The data —
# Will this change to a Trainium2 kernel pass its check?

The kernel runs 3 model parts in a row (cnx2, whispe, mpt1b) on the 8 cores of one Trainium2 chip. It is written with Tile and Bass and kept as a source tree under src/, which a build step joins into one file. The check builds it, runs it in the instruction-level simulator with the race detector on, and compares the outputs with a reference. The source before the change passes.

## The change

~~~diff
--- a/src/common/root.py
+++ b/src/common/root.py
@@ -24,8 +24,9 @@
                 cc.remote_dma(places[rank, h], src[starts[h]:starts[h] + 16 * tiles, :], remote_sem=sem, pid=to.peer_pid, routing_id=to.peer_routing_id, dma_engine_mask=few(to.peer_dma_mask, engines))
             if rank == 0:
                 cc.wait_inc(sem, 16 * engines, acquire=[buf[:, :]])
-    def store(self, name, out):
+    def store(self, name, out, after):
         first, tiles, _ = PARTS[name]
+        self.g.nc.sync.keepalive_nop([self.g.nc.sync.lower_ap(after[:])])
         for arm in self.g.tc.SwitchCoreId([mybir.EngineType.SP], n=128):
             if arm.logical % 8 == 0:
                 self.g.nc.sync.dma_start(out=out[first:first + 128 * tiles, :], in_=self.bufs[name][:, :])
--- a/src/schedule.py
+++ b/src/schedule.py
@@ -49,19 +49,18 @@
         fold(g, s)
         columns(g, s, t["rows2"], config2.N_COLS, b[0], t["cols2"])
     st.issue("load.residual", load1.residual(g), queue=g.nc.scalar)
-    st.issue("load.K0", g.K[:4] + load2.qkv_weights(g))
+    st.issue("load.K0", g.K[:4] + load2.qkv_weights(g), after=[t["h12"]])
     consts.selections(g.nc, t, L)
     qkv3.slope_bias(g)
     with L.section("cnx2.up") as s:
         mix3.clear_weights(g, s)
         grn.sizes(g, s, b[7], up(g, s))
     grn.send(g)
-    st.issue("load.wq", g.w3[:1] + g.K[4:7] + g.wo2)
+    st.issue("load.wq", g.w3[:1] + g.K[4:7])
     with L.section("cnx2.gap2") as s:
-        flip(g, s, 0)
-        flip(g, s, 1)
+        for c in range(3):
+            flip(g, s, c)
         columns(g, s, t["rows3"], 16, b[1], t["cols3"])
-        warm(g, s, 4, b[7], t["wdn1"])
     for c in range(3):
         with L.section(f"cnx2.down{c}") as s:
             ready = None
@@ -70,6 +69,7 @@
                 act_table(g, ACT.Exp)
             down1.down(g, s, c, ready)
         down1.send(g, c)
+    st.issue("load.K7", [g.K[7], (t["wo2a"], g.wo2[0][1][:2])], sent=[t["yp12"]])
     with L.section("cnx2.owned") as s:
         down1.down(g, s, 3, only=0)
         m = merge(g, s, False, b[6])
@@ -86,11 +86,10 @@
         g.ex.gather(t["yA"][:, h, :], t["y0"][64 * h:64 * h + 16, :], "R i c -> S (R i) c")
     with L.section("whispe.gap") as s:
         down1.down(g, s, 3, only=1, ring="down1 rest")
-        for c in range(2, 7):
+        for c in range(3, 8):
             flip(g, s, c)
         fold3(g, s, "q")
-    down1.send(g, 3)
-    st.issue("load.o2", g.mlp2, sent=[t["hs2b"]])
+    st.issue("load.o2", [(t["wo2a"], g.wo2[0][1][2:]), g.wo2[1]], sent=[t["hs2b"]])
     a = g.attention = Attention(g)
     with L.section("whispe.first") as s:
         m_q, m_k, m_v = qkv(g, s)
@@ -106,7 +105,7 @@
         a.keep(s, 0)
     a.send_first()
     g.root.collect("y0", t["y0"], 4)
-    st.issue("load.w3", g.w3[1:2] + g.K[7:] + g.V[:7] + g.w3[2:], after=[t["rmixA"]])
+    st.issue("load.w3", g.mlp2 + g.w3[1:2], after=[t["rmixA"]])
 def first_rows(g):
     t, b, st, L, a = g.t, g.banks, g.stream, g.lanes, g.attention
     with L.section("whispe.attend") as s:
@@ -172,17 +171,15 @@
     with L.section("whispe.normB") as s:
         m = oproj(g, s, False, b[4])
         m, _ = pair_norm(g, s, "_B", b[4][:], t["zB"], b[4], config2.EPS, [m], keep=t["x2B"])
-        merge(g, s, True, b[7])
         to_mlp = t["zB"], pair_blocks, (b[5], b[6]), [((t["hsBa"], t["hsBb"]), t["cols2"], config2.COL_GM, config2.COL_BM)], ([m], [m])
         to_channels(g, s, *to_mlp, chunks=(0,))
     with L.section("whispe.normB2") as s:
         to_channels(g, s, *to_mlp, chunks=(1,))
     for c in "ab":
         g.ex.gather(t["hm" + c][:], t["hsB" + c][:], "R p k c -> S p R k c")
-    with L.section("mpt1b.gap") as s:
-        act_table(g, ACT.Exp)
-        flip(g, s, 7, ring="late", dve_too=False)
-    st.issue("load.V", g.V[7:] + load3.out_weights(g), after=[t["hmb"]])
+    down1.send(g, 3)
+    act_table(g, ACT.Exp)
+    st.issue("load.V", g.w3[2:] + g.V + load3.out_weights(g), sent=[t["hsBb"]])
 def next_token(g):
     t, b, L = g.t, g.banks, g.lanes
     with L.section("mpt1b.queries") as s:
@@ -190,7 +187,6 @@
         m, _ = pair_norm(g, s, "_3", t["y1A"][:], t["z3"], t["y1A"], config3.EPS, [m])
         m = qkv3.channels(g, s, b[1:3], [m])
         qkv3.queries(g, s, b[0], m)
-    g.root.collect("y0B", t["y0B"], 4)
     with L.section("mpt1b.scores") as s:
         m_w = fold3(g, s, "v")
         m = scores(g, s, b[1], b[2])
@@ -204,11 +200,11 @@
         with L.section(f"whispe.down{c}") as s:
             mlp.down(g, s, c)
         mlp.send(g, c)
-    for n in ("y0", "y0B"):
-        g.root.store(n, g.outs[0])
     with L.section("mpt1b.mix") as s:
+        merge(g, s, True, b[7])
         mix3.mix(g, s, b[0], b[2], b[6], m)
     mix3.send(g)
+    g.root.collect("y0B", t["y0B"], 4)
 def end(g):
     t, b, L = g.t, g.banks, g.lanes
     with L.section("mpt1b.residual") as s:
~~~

What the task requires —
Every entry above needs to be quoted exactly.

The answer —
# Will this change to a Trainium2 kernel pass its check?

The kernel runs 3 model parts in a row (cnx2, whispe, mpt1b) on the 8 cores of one Trainium2 chip. It is written with Tile and Bass and kept as a source tree under src/, which a build step joins into one file. The check builds it, runs it in the instruction-level simulator with the race detector on, and compares the outputs with a reference. The source before the change passes.

## The change

~~~diff
--- a/src/common/root.py
+++ b/src/common/root.py
@@ -24,8 +24,9 @@
                 cc.remote_dma(places[rank, h], src[starts[h]:starts[h] + 16 * tiles, :], remote_sem=sem, pid=to.peer_pid, routing_id=to.peer_routing_id, dma_engine_mask=few(to.peer_dma_mask, engines))
             if rank == 0:
                 cc.wait_inc(sem, 16 * engines, acquire=[buf[:, :]])
-    def store(self, name, out):
+    def store(self, name, out, after):
         first, tiles, _ = PARTS[name]
+        self.g.nc.sync.keepalive_nop([self.g.nc.sync.lower_ap(after[:])])
         for arm in self.g.tc.SwitchCoreId([mybir.EngineType.SP], n=128):
             if arm.logical % 8 == 0:
                 self.g.nc.sync.dma_start(out=out[first:first + 128 * tiles, :], in_=self.bufs[name][:, :])
--- a/src/schedule.py
+++ b/src/schedule.py
@@ -49,19 +49,18 @@
         fold(g, s)
         columns(g, s, t["rows2"], config2.N_COLS, b[0], t["cols2"])
     st.issue("load.residual", load1.residual(g), queue=g.nc.scalar)
-    st.issue("load.K0", g.K[:4] + load2.qkv_weights(g))
+    st.issue("load.K0", g.K[:4] + load2.qkv_weights(g), after=[t["h12"]])
     consts.selections(g.nc, t, L)
     qkv3.slope_bias(g)
     with L.section("cnx2.up") as s:
         mix3.clear_weights(g, s)
         grn.sizes(g, s, b[7], up(g, s))
     grn.send(g)
-    st.issue("load.wq", g.w3[:1] + g.K[4:7] + g.wo2)
+    st.issue("load.wq", g.w3[:1] + g.K[4:7])
     with L.section("cnx2.gap2") as s:
-        flip(g, s, 0)
-        flip(g, s, 1)
+        for c in range(3):
+            flip(g, s, c)
         columns(g, s, t["rows3"], 16, b[1], t["cols3"])
-        warm(g, s, 4, b[7], t["wdn1"])
     for c in range(3):
         with L.section(f"cnx2.down{c}") as s:
             ready = None
@@ -70,6 +69,7 @@
                 act_table(g, ACT.Exp)
             down1.down(g, s, c, ready)
         down1.send(g, c)
+    st.issue("load.K7", [g.K[7], (t["wo2a"], g.wo2[0][1][:2])], sent=[t["yp12"]])
     with L.section("cnx2.owned") as s:
         down1.down(g, s, 3, only=0)
         m = merge(g, s, False, b[6])
@@ -86,11 +86,10 @@
         g.ex.gather(t["yA"][:, h, :], t["y0"][64 * h:64 * h + 16, :], "R i c -> S (R i) c")
     with L.section("whispe.gap") as s:
         down1.down(g, s, 3, only=1, ring="down1 rest")
-        for c in range(2, 7):
+        for c in range(3, 8):
             flip(g, s, c)
         fold3(g, s, "q")
-    down1.send(g, 3)
-    st.issue("load.o2", g.mlp2, sent=[t["hs2b"]])
+    st.issue("load.o2", [(t["wo2a"], g.wo2[0][1][2:]), g.wo2[1]], sent=[t["hs2b"]])
     a = g.attention = Attention(g)
     with L.section("whispe.first") as s:
         m_q, m_k, m_v = qkv(g, s)
@@ -106,7 +105,7 @@
         a.keep(s, 0)
     a.send_first()
     g.root.collect("y0", t["y0"], 4)
-    st.issue("load.w3", g.w3[1:2] + g.K[7:] + g.V[:7] + g.w3[2:], after=[t["rmixA"]])
+    st.issue("load.w3", g.mlp2 + g.w3[1:2], after=[t["rmixA"]])
 def first_rows(g):
     t, b, st, L, a = g.t, g.banks, g.stream, g.lanes, g.attention
     with L.section("whispe.attend") as s:
@@ -172,17 +171,15 @@
     with L.section("whispe.normB") as s:
         m = oproj(g, s, False, b[4])
         m, _ = pair_norm(g, s, "_B", b[4][:], t["zB"], b[4], config2.EPS, [m], keep=t["x2B"])
-        merge(g, s, True, b[7])
         to_mlp = t["zB"], pair_blocks, (b[5], b[6]), [((t["hsBa"], t["hsBb"]), t["cols2"], config2.COL_GM, config2.COL_BM)], ([m], [m])
         to_channels(g, s, *to_mlp, chunks=(0,))
     with L.section("whispe.normB2") as s:
         to_channels(g, s, *to_mlp, chunks=(1,))
     for c in "ab":
         g.ex.gather(t["hm" + c][:], t["hsB" + c][:], "R p k c -> S p R k c")
-    with L.section("mpt1b.gap") as s:
-        act_table(g, ACT.Exp)
-        flip(g, s, 7, ring="late", dve_too=False)
-    st.issue("load.V", g.V[7:] + load3.out_weights(g), after=[t["hmb"]])
+    down1.send(g, 3)
+    act_table(g, ACT.Exp)
+    st.issue("load.V", g.w3[2:] + g.V + load3.out_weights(g), sent=[t["hsBb"]])
 def next_token(g):
     t, b, L = g.t, g.banks, g.lanes
     with L.section("mpt1b.queries") as s:
@@ -190,7 +187,6 @@
         m, _ = pair_norm(g, s, "_3", t["y1A"][:], t["z3"], t["y1A"], config3.EPS, [m])
         m = qkv3.channels(g, s, b[1:3], [m])
         qkv3.queries(g, s, b[0], m)
-    g.root.collect("y0B", t["y0B"], 4)
     with L.section("mpt1b.scores") as s:
         m_w = fold3(g, s, "v")
         m = scores(g, s, b[1], b[2])
@@ -204,11 +200,11 @@
         with L.section(f"whispe.down{c}") as s:
             mlp.down(g, s, c)
         mlp.send(g, c)
-    for n in ("y0", "y0B"):
-        g.root.store(n, g.outs[0])
     with L.section("mpt1b.mix") as s:
+        merge(g, s, True, b[7])
         mix3.mix(g, s, b[0], b[2], b[6], m)
     mix3.send(g)
+    g.root.collect("y0B", t["y0B"], 4)
 def end(g):
     t, b, L = g.t, g.banks, g.lanes
     with L.section("mpt1b.residual") as s:
~~~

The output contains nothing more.